▶ _What is required_:
Please find the number of lines in the material below where the string "bank" occurs, and give only that number.

▶ _Data excerpt_:
-------

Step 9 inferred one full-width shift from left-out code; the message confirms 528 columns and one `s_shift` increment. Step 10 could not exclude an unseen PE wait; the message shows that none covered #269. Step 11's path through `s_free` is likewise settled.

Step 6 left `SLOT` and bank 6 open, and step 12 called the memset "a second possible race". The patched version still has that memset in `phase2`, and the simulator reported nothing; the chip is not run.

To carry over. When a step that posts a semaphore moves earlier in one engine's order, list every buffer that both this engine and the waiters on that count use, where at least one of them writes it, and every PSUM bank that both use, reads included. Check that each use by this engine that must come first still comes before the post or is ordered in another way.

-------

▶ _Response for this exercise_:
2